TASK DETAILS – Exact copies of all entries are expected.

####################

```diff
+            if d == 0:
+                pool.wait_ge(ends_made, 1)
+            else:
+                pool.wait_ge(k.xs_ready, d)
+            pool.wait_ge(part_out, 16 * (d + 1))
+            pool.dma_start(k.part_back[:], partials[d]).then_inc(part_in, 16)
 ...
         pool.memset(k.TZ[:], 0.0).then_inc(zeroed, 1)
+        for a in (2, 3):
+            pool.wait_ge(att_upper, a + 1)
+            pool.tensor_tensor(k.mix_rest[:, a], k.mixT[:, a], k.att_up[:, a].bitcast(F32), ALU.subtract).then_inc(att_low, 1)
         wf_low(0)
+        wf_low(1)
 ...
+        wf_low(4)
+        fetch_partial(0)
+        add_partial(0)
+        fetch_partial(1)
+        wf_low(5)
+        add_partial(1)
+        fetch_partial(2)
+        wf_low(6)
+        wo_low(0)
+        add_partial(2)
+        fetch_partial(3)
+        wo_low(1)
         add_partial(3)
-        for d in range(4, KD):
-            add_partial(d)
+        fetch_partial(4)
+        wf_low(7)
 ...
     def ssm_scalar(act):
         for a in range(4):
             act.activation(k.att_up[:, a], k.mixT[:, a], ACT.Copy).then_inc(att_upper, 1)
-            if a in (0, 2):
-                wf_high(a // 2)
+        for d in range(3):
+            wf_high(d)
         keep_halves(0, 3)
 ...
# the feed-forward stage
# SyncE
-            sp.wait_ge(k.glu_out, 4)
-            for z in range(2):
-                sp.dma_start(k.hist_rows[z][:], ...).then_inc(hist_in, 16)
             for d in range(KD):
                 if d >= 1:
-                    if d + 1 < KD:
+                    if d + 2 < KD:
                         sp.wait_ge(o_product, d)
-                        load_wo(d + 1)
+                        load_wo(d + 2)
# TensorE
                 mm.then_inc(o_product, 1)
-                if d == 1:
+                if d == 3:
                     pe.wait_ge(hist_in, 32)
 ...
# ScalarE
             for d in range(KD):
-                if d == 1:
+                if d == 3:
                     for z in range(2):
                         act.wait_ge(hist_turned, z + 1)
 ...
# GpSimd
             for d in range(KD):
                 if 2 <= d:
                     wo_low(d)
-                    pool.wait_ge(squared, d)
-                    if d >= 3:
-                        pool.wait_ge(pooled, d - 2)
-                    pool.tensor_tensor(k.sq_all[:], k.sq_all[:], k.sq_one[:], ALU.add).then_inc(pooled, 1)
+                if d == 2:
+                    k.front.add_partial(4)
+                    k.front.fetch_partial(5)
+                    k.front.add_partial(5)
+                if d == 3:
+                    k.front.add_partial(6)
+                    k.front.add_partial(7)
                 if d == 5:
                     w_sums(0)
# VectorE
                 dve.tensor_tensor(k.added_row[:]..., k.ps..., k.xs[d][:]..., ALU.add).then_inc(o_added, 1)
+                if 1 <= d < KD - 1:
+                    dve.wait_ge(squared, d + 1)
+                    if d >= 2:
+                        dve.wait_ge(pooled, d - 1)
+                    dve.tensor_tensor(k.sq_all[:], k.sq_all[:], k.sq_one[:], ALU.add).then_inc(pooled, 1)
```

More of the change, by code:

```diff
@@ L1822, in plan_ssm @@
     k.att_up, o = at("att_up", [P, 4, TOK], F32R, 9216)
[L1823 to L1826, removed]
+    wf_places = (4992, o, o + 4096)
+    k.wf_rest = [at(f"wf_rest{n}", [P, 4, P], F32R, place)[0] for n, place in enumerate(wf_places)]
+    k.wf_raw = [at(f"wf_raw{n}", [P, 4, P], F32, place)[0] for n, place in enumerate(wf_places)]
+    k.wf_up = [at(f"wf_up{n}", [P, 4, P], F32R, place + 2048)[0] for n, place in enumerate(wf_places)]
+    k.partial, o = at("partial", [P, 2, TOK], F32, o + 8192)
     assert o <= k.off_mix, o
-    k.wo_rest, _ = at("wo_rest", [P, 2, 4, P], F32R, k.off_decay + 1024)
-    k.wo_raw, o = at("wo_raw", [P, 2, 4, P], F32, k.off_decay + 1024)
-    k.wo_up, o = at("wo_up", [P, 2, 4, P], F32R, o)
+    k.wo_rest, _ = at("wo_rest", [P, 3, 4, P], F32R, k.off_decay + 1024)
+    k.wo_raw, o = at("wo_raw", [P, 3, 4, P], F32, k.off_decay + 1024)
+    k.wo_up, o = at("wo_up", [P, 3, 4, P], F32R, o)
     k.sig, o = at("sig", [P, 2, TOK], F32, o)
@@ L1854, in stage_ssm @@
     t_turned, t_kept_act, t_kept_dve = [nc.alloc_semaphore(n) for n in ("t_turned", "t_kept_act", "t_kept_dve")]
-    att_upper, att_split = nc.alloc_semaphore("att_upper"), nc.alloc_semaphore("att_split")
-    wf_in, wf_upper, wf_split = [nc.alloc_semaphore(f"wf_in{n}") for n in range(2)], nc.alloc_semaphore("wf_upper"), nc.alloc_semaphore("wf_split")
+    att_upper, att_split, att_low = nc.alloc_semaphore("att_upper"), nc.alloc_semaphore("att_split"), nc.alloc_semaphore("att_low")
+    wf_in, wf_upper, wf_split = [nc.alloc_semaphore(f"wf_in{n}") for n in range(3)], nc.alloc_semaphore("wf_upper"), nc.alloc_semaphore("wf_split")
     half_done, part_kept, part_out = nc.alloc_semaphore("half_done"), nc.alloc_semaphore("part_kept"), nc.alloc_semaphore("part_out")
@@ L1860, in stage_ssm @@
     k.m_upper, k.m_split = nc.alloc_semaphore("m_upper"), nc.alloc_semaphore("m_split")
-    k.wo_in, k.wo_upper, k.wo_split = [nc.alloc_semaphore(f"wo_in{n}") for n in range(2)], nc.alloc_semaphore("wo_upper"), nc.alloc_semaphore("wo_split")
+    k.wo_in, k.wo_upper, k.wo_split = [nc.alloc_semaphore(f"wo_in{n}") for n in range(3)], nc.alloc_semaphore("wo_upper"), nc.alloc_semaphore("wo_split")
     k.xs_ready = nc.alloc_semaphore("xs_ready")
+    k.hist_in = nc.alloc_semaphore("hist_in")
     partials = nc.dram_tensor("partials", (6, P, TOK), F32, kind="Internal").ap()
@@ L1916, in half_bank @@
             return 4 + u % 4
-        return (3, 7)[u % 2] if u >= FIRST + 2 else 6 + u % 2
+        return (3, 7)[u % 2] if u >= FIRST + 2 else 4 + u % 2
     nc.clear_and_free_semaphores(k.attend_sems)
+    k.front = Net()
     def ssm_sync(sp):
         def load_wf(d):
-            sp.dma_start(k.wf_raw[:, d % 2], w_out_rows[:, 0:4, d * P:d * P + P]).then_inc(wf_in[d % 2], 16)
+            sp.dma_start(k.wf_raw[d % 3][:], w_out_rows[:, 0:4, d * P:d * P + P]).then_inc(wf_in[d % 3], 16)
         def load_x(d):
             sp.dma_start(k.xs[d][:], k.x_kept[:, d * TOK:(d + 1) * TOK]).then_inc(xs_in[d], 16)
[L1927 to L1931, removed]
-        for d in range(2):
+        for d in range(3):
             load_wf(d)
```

####################

COMPLETED TASK –
```diff
+            if d == 0:
+                pool.wait_ge(ends_made, 1)
+            else:
+                pool.wait_ge(k.xs_ready, d)
+            pool.wait_ge(part_out, 16 * (d + 1))
+            pool.dma_start(k.part_back[:], partials[d]).then_inc(part_in, 16)
 ...
         pool.memset(k.TZ[:], 0.0).then_inc(zeroed, 1)
+        for a in (2, 3):
+            pool.wait_ge(att_upper, a + 1)
+            pool.tensor_tensor(k.mix_rest[:, a], k.mixT[:, a], k.att_up[:, a].bitcast(F32), ALU.subtract).then_inc(att_low, 1)
         wf_low(0)
+        wf_low(1)
 ...
+        wf_low(4)
+        fetch_partial(0)
+        add_partial(0)
+        fetch_partial(1)
+        wf_low(5)
+        add_partial(1)
+        fetch_partial(2)
+        wf_low(6)
+        wo_low(0)
+        add_partial(2)
+        fetch_partial(3)
+        wo_low(1)
         add_partial(3)
-        for d in range(4, KD):
-            add_partial(d)
+        fetch_partial(4)
+        wf_low(7)
 ...
     def ssm_scalar(act):
         for a in range(4):
             act.activation(k.att_up[:, a], k.mixT[:, a], ACT.Copy).then_inc(att_upper, 1)
-            if a in (0, 2):
-                wf_high(a // 2)
+        for d in range(3):
+            wf_high(d)
         keep_halves(0, 3)
 ...
# the feed-forward stage
# SyncE
-            sp.wait_ge(k.glu_out, 4)
-            for z in range(2):
-                sp.dma_start(k.hist_rows[z][:], ...).then_inc(hist_in, 16)
             for d in range(KD):
                 if d >= 1:
-                    if d + 1 < KD:
+                    if d + 2 < KD:
                         sp.wait_ge(o_product, d)
-                        load_wo(d + 1)
+                        load_wo(d + 2)
# TensorE
                 mm.then_inc(o_product, 1)
-                if d == 1:
+                if d == 3:
                     pe.wait_ge(hist_in, 32)
 ...
# ScalarE
             for d in range(KD):
-                if d == 1:
+                if d == 3:
                     for z in range(2):
                         act.wait_ge(hist_turned, z + 1)
 ...
# GpSimd
             for d in range(KD):
                 if 2 <= d:
                     wo_low(d)
-                    pool.wait_ge(squared, d)
-                    if d >= 3:
-                        pool.wait_ge(pooled, d - 2)
-                    pool.tensor_tensor(k.sq_all[:], k.sq_all[:], k.sq_one[:], ALU.add).then_inc(pooled, 1)
+                if d == 2:
+                    k.front.add_partial(4)
+                    k.front.fetch_partial(5)
+                    k.front.add_partial(5)
+                if d == 3:
+                    k.front.add_partial(6)
+                    k.front.add_partial(7)
                 if d == 5:
                     w_sums(0)
# VectorE
                 dve.tensor_tensor(k.added_row[:]..., k.ps..., k.xs[d][:]..., ALU.add).then_inc(o_added, 1)
+                if 1 <= d < KD - 1:
+                    dve.wait_ge(squared, d + 1)
+                    if d >= 2:
+                        dve.wait_ge(pooled, d - 1)
+                    dve.tensor_tensor(k.sq_all[:], k.sq_all[:], k.sq_one[:], ALU.add).then_inc(pooled, 1)
```

More of the change, by code:

```diff
@@ L1822, in plan_ssm @@
     k.att_up, o = at("att_up", [P, 4, TOK], F32R, 9216)
[L1823 to L1826, removed]
+    wf_places = (4992, o, o + 4096)
+    k.wf_rest = [at(f"wf_rest{n}", [P, 4, P], F32R, place)[0] for n, place in enumerate(wf_places)]
+    k.wf_raw = [at(f"wf_raw{n}", [P, 4, P], F32, place)[0] for n, place in enumerate(wf_places)]
+    k.wf_up = [at(f"wf_up{n}", [P, 4, P], F32R, place + 2048)[0] for n, place in enumerate(wf_places)]
+    k.partial, o = at("partial", [P, 2, TOK], F32, o + 8192)
     assert o <= k.off_mix, o
-    k.wo_rest, _ = at("wo_rest", [P, 2, 4, P], F32R, k.off_decay + 1024)
-    k.wo_raw, o = at("wo_raw", [P, 2, 4, P], F32, k.off_decay + 1024)
-    k.wo_up, o = at("wo_up", [P, 2, 4, P], F32R, o)
+    k.wo_rest, _ = at("wo_rest", [P, 3, 4, P], F32R, k.off_decay + 1024)
+    k.wo_raw, o = at("wo_raw", [P, 3, 4, P], F32, k.off_decay + 1024)
+    k.wo_up, o = at("wo_up", [P, 3, 4, P], F32R, o)
     k.sig, o = at("sig", [P, 2, TOK], F32, o)
@@ L1854, in stage_ssm @@
     t_turned, t_kept_act, t_kept_dve = [nc.alloc_semaphore(n) for n in ("t_turned", "t_kept_act", "t_kept_dve")]
-    att_upper, att_split = nc.alloc_semaphore("att_upper"), nc.alloc_semaphore("att_split")
-    wf_in, wf_upper, wf_split = [nc.alloc_semaphore(f"wf_in{n}") for n in range(2)], nc.alloc_semaphore("wf_upper"), nc.alloc_semaphore("wf_split")
+    att_upper, att_split, att_low = nc.alloc_semaphore("att_upper"), nc.alloc_semaphore("att_split"), nc.alloc_semaphore("att_low")
+    wf_in, wf_upper, wf_split = [nc.alloc_semaphore(f"wf_in{n}") for n in range(3)], nc.alloc_semaphore("wf_upper"), nc.alloc_semaphore("wf_split")
     half_done, part_kept, part_out = nc.alloc_semaphore("half_done"), nc.alloc_semaphore("part_kept"), nc.alloc_semaphore("part_out")
@@ L1860, in stage_ssm @@
     k.m_upper, k.m_split = nc.alloc_semaphore("m_upper"), nc.alloc_semaphore("m_split")
-    k.wo_in, k.wo_upper, k.wo_split = [nc.alloc_semaphore(f"wo_in{n}") for n in range(2)], nc.alloc_semaphore("wo_upper"), nc.alloc_semaphore("wo_split")
+    k.wo_in, k.wo_upper, k.wo_split = [nc.alloc_semaphore(f"wo_in{n}") for n in range(3)], nc.alloc_semaphore("wo_upper"), nc.alloc_semaphore("wo_split")
     k.xs_ready = nc.alloc_semaphore("xs_ready")
+    k.hist_in = nc.alloc_semaphore("hist_in")
     partials = nc.dram_tensor("partials", (6, P, TOK), F32, kind="Internal").ap()
@@ L1916, in half_bank @@
             return 4 + u % 4
-        return (3, 7)[u % 2] if u >= FIRST + 2 else 6 + u % 2
+        return (3, 7)[u % 2] if u >= FIRST + 2 else 4 + u % 2
     nc.clear_and_free_semaphores(k.attend_sems)
+    k.front = Net()
     def ssm_sync(sp):
         def load_wf(d):
-            sp.dma_start(k.wf_raw[:, d % 2], w_out_rows[:, 0:4, d * P:d * P + P]).then_inc(wf_in[d % 2], 16)
+            sp.dma_start(k.wf_raw[d % 3][:], w_out_rows[:, 0:4, d * P:d * P + P]).then_inc(wf_in[d % 3], 16)
         def load_x(d):
             sp.dma_start(k.xs[d][:], k.x_kept[:, d * TOK:(d + 1) * TOK]).then_inc(xs_in[d], 16)
[L1927 to L1931, removed]
-        for d in range(2):
+        for d in range(3):
             load_wf(d)
```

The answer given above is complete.